§ **EXCERPTED DATA**
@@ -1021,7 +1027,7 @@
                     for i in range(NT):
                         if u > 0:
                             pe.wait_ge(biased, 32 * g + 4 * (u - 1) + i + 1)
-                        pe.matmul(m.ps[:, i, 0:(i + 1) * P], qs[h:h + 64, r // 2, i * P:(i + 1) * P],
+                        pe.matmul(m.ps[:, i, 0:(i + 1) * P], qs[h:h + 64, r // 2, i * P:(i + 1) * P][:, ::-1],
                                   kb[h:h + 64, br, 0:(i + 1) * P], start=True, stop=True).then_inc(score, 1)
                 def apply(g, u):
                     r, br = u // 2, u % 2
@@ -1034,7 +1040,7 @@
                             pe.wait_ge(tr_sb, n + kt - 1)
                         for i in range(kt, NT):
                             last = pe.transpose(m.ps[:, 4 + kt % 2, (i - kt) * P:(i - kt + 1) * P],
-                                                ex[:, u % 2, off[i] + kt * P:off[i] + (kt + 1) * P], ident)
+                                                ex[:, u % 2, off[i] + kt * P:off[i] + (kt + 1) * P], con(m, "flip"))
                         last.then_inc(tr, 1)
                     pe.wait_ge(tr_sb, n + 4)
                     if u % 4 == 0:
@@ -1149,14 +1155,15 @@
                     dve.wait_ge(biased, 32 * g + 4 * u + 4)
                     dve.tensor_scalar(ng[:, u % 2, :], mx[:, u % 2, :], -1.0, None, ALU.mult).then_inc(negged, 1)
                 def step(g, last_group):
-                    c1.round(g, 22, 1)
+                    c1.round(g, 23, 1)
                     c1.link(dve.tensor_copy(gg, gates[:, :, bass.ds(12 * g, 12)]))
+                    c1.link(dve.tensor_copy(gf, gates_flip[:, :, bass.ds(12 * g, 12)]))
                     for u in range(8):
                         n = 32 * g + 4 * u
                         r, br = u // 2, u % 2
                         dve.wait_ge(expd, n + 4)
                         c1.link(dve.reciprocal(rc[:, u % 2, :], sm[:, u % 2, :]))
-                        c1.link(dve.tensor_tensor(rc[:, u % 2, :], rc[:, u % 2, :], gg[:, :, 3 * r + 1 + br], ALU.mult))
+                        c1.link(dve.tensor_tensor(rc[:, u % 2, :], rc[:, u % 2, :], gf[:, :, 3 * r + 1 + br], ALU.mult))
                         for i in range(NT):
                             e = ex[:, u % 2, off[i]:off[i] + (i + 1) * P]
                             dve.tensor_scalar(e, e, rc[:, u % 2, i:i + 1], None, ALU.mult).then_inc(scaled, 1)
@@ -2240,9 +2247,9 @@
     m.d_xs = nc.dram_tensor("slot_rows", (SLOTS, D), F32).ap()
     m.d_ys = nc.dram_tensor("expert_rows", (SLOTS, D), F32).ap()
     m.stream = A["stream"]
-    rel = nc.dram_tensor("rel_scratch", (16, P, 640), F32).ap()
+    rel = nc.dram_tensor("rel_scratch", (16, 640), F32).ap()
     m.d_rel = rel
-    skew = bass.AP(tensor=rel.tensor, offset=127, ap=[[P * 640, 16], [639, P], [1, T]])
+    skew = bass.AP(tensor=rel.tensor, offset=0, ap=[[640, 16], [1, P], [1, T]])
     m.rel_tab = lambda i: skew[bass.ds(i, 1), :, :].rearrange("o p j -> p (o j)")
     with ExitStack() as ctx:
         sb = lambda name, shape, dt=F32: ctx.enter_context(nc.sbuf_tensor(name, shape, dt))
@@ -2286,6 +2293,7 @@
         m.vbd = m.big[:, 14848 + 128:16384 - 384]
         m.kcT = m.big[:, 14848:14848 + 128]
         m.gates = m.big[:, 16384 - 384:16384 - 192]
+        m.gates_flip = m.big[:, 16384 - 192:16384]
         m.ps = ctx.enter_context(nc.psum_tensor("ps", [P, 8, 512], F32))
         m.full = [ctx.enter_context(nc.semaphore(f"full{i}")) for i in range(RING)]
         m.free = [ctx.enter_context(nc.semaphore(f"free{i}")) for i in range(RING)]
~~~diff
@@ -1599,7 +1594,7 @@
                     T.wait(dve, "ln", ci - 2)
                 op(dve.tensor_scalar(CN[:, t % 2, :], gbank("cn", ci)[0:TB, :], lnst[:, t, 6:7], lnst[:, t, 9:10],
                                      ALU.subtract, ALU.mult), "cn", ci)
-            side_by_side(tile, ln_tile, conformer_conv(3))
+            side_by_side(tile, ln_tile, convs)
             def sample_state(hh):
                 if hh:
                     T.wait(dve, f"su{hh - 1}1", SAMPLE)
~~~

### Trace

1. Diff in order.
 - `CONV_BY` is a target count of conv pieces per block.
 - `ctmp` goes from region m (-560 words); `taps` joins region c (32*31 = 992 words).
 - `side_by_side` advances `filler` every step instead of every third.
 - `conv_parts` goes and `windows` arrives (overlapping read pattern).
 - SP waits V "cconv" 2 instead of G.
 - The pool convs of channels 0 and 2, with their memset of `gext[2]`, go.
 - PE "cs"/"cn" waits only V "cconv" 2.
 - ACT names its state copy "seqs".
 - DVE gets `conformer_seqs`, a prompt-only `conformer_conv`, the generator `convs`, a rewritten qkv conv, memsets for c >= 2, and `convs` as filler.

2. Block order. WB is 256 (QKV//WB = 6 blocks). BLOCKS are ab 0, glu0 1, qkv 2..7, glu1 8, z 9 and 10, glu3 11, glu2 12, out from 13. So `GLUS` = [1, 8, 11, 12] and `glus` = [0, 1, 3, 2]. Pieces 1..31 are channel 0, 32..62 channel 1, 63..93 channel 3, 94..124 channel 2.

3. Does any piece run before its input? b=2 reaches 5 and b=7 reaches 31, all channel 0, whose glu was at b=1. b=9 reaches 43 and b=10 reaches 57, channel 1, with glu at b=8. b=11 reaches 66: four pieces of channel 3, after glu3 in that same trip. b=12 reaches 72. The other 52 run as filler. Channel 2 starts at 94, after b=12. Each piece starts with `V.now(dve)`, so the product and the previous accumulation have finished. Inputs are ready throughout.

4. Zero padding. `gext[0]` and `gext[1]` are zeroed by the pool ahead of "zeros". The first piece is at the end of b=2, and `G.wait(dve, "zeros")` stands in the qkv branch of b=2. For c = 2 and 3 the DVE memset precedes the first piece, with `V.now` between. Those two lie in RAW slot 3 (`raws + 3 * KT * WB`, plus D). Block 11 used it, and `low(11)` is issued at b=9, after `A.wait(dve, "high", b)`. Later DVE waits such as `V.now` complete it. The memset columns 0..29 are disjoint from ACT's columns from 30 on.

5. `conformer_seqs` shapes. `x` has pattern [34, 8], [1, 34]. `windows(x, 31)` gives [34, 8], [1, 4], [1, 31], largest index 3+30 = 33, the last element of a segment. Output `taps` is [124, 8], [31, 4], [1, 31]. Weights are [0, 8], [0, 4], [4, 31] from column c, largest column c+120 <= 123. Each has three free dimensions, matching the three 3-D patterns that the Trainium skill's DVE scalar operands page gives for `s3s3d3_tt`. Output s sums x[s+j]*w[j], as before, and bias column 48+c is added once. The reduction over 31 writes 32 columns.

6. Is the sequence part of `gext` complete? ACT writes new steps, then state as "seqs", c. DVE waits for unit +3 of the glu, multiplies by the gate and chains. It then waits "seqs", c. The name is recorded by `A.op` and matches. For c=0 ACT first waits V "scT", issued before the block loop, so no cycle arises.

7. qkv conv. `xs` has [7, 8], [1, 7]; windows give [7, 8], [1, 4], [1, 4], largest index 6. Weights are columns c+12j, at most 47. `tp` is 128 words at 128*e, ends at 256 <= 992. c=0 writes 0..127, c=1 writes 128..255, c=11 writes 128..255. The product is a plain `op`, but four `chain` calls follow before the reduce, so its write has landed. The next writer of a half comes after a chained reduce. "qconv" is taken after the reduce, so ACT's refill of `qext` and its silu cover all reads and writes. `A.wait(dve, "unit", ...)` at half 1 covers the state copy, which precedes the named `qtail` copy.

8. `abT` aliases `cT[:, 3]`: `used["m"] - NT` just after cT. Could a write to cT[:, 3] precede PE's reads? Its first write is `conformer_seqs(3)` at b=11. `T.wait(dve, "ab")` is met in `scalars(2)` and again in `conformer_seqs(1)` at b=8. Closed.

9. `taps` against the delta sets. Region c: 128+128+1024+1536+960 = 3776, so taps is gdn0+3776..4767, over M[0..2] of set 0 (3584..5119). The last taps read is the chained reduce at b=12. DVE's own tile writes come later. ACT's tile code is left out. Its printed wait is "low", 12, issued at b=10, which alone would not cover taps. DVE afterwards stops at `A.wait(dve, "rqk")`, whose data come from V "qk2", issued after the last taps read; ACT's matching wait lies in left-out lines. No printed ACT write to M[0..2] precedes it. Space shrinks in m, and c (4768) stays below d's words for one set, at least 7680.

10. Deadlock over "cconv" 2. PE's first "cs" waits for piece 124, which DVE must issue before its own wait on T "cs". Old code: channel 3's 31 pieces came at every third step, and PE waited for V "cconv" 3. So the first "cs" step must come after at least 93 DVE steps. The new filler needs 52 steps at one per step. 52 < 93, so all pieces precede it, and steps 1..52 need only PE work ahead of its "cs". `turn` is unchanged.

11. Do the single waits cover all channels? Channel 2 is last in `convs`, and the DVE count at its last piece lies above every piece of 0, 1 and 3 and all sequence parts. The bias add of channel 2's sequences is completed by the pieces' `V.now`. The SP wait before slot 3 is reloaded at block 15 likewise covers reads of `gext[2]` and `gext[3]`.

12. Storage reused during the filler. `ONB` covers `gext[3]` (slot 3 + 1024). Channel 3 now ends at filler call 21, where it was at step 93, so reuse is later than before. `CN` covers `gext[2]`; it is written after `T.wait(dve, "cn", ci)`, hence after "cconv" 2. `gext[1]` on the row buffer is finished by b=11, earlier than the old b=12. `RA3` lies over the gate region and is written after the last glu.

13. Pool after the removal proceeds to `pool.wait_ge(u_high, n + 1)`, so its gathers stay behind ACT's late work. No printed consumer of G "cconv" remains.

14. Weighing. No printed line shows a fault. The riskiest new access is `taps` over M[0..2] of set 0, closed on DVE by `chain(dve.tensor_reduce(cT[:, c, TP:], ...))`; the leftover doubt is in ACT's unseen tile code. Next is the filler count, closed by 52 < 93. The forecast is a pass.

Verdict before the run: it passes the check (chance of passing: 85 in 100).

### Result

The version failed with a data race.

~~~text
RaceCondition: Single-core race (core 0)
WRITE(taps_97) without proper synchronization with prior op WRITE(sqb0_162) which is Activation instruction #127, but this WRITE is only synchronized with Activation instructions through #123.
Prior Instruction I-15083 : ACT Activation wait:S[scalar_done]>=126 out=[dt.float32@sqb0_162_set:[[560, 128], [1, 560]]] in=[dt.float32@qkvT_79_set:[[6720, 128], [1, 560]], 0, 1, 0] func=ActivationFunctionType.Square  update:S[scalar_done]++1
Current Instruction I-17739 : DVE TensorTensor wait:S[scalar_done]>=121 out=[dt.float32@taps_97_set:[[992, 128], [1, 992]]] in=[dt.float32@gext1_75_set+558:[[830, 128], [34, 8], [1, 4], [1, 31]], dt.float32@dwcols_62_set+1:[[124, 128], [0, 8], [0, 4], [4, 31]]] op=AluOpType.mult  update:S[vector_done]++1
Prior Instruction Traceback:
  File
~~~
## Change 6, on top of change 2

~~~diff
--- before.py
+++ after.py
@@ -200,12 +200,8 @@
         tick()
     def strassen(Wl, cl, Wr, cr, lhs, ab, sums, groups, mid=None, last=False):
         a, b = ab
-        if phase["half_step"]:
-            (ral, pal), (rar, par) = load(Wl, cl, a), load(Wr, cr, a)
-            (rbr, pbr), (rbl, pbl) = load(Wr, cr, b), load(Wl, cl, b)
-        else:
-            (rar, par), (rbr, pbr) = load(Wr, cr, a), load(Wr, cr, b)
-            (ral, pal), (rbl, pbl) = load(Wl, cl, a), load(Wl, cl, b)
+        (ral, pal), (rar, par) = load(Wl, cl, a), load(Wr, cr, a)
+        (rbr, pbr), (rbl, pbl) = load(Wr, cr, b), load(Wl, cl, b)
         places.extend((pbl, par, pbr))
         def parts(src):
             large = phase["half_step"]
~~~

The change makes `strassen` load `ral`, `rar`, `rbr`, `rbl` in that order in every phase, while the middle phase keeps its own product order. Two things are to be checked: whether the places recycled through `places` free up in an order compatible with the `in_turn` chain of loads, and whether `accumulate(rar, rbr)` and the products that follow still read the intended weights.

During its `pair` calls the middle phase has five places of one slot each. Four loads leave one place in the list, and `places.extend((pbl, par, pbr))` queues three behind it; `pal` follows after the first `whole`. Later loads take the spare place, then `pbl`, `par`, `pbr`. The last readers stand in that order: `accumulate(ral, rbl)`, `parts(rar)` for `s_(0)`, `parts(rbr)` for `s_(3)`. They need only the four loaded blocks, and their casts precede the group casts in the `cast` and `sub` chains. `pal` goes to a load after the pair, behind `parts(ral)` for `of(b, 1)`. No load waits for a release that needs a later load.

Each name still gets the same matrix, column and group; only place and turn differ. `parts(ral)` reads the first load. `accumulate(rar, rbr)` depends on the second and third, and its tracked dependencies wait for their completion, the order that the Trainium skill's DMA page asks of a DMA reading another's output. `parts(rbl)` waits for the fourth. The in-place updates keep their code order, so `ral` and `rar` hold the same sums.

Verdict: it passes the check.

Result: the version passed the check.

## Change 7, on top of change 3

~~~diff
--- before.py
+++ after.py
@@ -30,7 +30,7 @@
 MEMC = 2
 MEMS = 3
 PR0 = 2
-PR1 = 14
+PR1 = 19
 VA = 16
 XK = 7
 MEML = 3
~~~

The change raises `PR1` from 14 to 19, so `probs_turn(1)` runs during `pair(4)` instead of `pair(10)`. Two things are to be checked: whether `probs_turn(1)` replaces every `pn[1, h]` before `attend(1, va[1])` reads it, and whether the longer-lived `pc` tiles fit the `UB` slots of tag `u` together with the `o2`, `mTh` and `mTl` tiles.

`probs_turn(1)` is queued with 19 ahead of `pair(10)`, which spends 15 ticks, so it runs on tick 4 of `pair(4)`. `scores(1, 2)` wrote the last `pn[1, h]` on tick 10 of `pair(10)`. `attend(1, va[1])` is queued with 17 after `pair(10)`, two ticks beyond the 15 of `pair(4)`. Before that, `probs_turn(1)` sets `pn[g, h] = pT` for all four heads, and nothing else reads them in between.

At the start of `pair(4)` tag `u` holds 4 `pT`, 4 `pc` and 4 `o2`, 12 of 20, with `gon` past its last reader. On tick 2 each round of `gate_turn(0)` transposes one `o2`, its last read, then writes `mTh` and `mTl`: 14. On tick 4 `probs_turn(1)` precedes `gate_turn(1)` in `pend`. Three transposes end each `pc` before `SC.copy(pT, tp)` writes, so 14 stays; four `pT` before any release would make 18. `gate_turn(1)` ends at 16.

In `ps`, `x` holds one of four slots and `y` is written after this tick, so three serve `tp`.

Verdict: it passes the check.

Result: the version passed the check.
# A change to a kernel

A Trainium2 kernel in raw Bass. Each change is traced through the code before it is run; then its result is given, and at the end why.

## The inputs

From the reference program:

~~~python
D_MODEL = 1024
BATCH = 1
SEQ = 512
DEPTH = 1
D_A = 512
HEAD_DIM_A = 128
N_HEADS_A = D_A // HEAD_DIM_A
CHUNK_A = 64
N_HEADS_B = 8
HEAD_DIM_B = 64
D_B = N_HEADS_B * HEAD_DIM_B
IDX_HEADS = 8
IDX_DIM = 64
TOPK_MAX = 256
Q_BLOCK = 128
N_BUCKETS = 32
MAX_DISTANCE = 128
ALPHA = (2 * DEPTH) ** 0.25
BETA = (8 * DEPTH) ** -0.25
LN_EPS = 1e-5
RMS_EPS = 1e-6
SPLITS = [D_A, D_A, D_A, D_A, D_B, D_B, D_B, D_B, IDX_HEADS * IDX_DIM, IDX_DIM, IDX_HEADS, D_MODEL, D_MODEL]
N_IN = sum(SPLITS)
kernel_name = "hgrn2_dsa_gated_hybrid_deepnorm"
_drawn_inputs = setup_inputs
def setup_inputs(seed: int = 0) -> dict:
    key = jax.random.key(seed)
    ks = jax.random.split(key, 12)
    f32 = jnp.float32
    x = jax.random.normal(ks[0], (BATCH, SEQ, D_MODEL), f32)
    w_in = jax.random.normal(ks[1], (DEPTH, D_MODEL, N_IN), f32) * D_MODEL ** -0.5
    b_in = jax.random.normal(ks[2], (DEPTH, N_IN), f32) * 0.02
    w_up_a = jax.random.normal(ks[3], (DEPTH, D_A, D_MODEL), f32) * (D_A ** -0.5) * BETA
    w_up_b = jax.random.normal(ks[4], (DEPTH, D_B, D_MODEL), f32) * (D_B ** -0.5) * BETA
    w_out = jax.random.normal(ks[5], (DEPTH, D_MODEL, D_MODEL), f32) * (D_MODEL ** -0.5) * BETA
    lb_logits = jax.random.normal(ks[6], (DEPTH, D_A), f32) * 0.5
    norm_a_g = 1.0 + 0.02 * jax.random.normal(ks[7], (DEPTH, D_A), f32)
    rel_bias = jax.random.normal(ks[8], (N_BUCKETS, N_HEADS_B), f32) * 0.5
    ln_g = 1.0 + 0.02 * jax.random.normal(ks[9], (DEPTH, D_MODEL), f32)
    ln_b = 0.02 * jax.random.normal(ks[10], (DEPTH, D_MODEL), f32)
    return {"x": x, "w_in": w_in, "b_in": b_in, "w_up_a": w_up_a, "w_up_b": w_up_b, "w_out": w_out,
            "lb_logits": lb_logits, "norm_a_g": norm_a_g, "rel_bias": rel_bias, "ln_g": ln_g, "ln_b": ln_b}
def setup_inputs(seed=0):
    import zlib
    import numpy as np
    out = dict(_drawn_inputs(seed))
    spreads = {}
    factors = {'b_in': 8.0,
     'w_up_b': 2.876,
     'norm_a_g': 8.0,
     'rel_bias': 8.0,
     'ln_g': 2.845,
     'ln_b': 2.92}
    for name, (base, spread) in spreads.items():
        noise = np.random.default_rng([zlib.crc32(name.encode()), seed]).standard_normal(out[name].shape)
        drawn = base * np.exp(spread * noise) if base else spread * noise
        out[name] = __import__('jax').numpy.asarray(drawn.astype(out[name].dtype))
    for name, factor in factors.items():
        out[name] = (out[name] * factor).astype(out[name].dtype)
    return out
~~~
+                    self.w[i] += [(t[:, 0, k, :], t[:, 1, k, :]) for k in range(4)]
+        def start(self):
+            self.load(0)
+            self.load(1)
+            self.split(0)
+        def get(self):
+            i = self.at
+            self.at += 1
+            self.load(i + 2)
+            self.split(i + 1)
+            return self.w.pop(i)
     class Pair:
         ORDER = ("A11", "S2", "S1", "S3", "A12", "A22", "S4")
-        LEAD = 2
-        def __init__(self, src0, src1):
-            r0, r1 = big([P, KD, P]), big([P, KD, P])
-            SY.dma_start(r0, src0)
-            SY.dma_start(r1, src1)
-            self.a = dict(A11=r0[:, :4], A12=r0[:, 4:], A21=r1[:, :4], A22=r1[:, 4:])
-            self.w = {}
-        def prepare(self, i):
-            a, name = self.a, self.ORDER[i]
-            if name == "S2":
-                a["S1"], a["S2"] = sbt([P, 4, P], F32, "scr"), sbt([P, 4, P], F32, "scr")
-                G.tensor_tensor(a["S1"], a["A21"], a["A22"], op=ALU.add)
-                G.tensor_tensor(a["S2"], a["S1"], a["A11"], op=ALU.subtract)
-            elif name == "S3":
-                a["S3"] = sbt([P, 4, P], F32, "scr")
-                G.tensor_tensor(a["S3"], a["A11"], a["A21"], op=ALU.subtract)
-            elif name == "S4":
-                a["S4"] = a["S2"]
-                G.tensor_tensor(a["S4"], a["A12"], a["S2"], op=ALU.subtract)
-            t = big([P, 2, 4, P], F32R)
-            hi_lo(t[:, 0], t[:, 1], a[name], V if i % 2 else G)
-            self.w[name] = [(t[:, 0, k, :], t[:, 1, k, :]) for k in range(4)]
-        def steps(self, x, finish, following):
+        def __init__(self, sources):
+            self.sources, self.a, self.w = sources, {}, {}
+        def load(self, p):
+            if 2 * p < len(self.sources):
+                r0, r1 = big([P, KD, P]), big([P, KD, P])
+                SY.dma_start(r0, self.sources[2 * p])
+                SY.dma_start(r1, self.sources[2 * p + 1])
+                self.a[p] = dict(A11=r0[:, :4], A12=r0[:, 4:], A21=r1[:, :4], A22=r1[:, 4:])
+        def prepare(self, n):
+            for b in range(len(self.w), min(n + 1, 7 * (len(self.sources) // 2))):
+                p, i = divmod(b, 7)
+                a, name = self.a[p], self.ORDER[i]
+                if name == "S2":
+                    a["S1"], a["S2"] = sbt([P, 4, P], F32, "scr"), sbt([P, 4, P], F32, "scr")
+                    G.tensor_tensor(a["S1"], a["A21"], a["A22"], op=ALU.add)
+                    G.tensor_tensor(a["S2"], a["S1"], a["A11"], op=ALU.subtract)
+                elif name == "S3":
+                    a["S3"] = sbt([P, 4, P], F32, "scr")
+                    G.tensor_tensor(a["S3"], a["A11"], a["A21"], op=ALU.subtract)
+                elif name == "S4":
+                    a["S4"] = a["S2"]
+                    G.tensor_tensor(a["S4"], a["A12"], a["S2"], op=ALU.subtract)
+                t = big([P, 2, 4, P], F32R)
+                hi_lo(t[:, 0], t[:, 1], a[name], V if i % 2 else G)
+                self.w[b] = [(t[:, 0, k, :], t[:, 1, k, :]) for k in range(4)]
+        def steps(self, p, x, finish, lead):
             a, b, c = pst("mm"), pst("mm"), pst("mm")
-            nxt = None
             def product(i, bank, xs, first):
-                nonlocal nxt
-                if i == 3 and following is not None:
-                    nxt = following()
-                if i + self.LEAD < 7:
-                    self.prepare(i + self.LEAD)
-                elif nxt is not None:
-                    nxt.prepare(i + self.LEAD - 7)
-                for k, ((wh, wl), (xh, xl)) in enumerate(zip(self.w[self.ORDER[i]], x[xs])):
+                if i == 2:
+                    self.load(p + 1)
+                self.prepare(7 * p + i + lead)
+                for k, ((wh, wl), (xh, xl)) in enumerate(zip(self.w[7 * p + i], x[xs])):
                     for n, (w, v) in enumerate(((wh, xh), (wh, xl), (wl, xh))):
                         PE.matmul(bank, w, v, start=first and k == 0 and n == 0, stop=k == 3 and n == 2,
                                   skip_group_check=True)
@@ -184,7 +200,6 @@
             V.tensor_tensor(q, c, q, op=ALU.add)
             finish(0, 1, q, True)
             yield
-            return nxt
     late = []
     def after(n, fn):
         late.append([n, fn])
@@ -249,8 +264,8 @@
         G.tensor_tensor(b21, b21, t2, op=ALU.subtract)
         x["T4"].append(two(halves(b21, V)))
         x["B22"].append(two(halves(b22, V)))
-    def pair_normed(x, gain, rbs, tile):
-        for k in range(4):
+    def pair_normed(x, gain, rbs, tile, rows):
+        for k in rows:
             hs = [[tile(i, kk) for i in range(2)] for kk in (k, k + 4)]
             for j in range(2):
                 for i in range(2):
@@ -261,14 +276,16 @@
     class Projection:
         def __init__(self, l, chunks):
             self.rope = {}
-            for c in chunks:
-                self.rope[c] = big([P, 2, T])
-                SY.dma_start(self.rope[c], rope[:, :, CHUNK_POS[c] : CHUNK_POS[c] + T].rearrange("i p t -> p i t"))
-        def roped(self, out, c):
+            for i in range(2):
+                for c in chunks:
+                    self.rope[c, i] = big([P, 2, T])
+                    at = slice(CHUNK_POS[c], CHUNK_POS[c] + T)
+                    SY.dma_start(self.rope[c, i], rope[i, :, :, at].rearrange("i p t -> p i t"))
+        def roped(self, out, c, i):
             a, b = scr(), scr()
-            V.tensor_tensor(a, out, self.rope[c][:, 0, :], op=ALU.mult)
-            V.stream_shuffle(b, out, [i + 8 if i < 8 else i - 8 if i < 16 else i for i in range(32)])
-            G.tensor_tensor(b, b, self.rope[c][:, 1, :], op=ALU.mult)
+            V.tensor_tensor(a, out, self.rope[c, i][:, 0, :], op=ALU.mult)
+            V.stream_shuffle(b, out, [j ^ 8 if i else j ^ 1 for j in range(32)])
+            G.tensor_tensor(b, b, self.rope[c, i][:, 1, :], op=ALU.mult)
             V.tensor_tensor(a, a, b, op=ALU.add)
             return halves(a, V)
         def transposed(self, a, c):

§ **TASK DETAILS**
Show the lines of the listing above with "channels".

§ **YOUR SOLUTION**
 - The pool convs of channels 0 and 2, with their memset of `gext[2]`, go.
11. Do the single waits cover all channels? Channel 2 is last in `convs`, and the DVE count at its last piece lies above every piece of 0, 1 and 3 and all sequence parts. The bias add of channel 2's sequences is completed by the pieces' `V.now`. The SP wait before slot 3 is reloaded at block 15 likewise covers reads of `gext[2]` and `gext[3]`.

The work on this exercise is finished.